# Problem:
Your answer must hold only the lines below from the line containing "Tile vec0_t_136 (needed" through the line containing "Tile wh_ga0_4_0_570 (needed", each reproduced exactly.

# Records to process:
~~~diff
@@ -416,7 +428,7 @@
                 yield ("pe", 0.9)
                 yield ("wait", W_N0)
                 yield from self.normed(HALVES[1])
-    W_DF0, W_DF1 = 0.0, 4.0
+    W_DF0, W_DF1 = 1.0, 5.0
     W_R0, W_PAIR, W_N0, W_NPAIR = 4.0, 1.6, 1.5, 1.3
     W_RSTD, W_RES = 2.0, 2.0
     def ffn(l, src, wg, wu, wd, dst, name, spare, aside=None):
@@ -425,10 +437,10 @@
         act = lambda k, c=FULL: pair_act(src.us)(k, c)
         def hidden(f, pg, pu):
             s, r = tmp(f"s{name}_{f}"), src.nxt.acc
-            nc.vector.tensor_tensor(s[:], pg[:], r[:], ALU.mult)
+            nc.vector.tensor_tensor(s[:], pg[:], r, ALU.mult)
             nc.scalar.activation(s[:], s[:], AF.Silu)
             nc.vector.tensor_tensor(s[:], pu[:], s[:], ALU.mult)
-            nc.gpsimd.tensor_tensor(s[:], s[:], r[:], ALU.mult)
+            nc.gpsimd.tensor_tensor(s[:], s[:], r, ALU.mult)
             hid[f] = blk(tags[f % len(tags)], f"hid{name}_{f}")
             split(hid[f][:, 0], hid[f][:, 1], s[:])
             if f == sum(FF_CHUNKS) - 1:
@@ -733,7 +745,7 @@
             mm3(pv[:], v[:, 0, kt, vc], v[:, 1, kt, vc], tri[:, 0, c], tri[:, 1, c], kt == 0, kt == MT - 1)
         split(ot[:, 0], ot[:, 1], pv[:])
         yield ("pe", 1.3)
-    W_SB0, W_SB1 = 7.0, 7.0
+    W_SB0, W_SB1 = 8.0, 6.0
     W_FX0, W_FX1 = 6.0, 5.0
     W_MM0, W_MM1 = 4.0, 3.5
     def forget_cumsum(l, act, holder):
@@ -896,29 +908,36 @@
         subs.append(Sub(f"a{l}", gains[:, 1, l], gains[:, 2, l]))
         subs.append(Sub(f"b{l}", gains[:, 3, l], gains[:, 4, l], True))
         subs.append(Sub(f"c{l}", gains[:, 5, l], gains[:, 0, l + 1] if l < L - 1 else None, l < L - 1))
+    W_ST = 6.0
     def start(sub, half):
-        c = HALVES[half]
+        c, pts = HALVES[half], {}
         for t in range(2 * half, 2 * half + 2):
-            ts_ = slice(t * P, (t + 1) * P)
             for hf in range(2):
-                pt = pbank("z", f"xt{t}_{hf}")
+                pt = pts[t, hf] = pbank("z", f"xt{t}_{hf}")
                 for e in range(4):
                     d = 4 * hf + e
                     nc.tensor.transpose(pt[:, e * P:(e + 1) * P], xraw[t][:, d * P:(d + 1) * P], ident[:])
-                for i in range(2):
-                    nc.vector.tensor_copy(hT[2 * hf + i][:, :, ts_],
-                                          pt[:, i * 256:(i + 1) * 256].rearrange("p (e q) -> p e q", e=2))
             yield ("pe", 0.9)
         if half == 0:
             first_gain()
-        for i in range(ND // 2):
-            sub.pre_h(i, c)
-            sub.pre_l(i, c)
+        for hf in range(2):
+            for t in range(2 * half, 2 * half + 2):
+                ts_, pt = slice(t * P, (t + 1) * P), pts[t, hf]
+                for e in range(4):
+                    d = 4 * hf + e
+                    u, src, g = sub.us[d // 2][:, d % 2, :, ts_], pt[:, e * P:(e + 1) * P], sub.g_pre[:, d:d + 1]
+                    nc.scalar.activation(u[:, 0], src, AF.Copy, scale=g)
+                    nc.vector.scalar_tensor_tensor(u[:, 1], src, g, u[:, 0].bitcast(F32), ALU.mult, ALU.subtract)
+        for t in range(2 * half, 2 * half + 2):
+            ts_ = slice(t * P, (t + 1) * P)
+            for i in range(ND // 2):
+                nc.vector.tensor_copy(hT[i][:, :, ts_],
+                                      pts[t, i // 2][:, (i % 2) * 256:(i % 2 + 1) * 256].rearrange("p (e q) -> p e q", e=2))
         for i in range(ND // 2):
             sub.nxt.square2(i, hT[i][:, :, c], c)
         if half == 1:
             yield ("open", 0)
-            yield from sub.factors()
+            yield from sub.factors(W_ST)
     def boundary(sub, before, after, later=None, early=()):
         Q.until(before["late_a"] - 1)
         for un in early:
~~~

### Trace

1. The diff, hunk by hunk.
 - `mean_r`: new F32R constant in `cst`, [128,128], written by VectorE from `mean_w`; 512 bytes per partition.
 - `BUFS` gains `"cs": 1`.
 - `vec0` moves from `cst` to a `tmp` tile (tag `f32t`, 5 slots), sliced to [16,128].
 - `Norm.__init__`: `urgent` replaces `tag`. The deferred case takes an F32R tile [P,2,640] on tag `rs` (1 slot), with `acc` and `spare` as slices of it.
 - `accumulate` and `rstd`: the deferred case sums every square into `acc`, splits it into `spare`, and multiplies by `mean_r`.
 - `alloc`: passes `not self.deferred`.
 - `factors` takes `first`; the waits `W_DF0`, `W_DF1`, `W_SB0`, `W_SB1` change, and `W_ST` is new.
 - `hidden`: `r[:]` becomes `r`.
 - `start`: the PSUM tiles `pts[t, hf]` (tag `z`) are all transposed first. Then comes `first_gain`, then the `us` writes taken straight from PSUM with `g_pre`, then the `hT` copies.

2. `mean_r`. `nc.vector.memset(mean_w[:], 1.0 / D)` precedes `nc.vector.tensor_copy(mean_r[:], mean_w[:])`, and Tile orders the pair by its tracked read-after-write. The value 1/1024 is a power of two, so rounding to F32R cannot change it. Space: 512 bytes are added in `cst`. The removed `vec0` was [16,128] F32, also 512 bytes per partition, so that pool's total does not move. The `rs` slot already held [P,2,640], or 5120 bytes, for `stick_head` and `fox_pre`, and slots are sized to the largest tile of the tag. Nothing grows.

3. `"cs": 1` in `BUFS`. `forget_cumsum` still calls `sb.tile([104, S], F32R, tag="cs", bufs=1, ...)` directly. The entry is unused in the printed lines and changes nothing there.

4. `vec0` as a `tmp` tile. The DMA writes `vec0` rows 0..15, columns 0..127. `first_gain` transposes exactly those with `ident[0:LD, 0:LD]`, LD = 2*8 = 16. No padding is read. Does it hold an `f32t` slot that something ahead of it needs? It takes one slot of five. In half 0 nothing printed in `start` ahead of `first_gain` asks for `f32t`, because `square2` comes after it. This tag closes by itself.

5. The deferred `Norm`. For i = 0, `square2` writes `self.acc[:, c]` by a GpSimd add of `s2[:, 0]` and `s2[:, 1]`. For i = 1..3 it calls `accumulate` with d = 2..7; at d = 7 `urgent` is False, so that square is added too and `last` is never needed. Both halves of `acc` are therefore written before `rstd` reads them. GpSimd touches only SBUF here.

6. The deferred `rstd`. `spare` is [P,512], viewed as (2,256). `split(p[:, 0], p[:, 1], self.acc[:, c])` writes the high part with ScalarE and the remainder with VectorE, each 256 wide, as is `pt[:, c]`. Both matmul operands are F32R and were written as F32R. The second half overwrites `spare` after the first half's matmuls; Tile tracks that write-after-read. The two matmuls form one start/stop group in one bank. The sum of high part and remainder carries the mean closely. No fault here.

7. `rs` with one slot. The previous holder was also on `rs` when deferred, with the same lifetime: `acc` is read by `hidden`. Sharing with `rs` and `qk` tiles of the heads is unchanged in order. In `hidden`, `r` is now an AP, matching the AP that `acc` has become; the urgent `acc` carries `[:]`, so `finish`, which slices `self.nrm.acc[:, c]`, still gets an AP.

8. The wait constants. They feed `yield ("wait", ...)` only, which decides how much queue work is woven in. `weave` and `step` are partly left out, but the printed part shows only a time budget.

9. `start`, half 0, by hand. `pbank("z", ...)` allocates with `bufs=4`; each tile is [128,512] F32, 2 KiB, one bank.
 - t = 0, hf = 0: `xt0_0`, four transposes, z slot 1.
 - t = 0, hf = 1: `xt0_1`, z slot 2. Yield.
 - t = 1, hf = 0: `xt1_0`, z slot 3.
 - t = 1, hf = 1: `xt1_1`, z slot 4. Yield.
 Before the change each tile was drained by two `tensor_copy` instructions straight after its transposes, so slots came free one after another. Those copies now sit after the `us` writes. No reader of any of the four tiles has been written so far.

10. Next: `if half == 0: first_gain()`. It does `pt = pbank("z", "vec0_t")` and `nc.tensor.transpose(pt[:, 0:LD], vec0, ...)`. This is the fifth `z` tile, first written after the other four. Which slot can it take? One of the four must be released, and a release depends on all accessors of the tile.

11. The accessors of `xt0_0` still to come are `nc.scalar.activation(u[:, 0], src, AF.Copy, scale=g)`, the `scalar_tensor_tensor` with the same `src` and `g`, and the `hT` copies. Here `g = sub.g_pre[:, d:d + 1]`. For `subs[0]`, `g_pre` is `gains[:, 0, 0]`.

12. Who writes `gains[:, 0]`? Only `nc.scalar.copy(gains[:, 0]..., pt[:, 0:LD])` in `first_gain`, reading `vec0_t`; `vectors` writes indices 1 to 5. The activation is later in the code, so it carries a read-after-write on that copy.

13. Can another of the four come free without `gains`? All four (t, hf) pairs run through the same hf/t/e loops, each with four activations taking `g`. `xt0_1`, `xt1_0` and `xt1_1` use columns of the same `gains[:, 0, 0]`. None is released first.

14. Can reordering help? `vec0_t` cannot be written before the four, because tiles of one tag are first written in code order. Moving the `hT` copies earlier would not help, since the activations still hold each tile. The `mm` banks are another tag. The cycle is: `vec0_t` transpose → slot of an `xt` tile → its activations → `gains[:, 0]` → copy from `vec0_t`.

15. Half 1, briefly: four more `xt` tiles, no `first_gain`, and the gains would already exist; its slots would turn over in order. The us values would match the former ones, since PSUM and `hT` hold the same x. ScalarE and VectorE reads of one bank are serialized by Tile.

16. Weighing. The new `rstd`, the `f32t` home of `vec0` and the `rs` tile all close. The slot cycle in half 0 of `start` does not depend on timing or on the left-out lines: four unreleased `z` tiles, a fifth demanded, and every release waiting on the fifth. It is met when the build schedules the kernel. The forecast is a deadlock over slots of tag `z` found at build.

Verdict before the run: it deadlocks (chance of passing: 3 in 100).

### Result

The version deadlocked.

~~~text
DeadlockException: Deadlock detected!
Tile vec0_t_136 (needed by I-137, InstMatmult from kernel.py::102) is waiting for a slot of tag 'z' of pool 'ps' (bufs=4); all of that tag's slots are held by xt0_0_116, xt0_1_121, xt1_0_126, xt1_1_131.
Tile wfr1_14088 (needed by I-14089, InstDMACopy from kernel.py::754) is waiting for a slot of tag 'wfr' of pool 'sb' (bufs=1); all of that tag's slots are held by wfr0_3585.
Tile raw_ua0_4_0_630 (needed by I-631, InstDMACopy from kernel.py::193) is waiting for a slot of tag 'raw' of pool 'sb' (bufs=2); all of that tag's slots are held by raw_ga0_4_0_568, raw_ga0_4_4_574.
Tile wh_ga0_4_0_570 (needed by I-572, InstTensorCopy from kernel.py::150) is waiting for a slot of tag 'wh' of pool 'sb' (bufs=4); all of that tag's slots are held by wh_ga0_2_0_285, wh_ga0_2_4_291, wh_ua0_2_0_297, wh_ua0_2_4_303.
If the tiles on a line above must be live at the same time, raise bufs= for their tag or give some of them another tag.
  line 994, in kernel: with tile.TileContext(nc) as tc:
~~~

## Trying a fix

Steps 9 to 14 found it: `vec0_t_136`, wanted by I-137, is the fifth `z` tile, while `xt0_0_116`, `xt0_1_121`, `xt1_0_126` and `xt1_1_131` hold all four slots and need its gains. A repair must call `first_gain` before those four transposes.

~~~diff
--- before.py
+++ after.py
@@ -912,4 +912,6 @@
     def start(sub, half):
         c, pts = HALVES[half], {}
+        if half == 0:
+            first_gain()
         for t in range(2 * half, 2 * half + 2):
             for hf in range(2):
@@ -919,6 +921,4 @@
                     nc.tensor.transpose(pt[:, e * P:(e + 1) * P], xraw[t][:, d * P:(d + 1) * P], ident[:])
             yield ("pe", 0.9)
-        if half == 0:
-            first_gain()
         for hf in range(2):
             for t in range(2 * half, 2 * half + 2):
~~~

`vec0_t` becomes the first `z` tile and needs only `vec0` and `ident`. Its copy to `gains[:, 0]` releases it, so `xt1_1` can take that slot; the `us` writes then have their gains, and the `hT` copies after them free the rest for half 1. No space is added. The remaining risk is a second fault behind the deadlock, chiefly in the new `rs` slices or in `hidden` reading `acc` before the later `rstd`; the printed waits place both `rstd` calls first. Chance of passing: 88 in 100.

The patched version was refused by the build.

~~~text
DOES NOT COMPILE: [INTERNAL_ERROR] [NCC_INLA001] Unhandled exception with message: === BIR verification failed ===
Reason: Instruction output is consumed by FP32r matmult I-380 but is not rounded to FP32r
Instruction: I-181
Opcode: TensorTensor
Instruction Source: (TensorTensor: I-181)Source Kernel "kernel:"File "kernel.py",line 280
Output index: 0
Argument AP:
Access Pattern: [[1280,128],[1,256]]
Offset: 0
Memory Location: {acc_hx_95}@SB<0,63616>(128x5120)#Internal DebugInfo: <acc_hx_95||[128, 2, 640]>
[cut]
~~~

# Result:
Tile vec0_t_136 (needed by I-137, InstMatmult from kernel.py::102) is waiting for a slot of tag 'z' of pool 'ps' (bufs=4); all of that tag's slots are held by xt0_0_116, xt0_1_121, xt1_0_126, xt1_1_131.
Tile wfr1_14088 (needed by I-14089, InstDMACopy from kernel.py::754) is waiting for a slot of tag 'wfr' of pool 'sb' (bufs=1); all of that tag's slots are held by wfr0_3585.
Tile raw_ua0_4_0_630 (needed by I-631, InstDMACopy from kernel.py::193) is waiting for a slot of tag 'raw' of pool 'sb' (bufs=2); all of that tag's slots are held by raw_ga0_4_0_568, raw_ga0_4_4_574.
Tile wh_ga0_4_0_570 (needed by I-572, InstTensorCopy from kernel.py::150) is waiting for a slot of tag 'wh' of pool 'sb' (bufs=4); all of that tag's slots are held by wh_ga0_2_0_285, wh_ga0_2_4_291, wh_ua0_2_0_297, wh_ua0_2_4_303.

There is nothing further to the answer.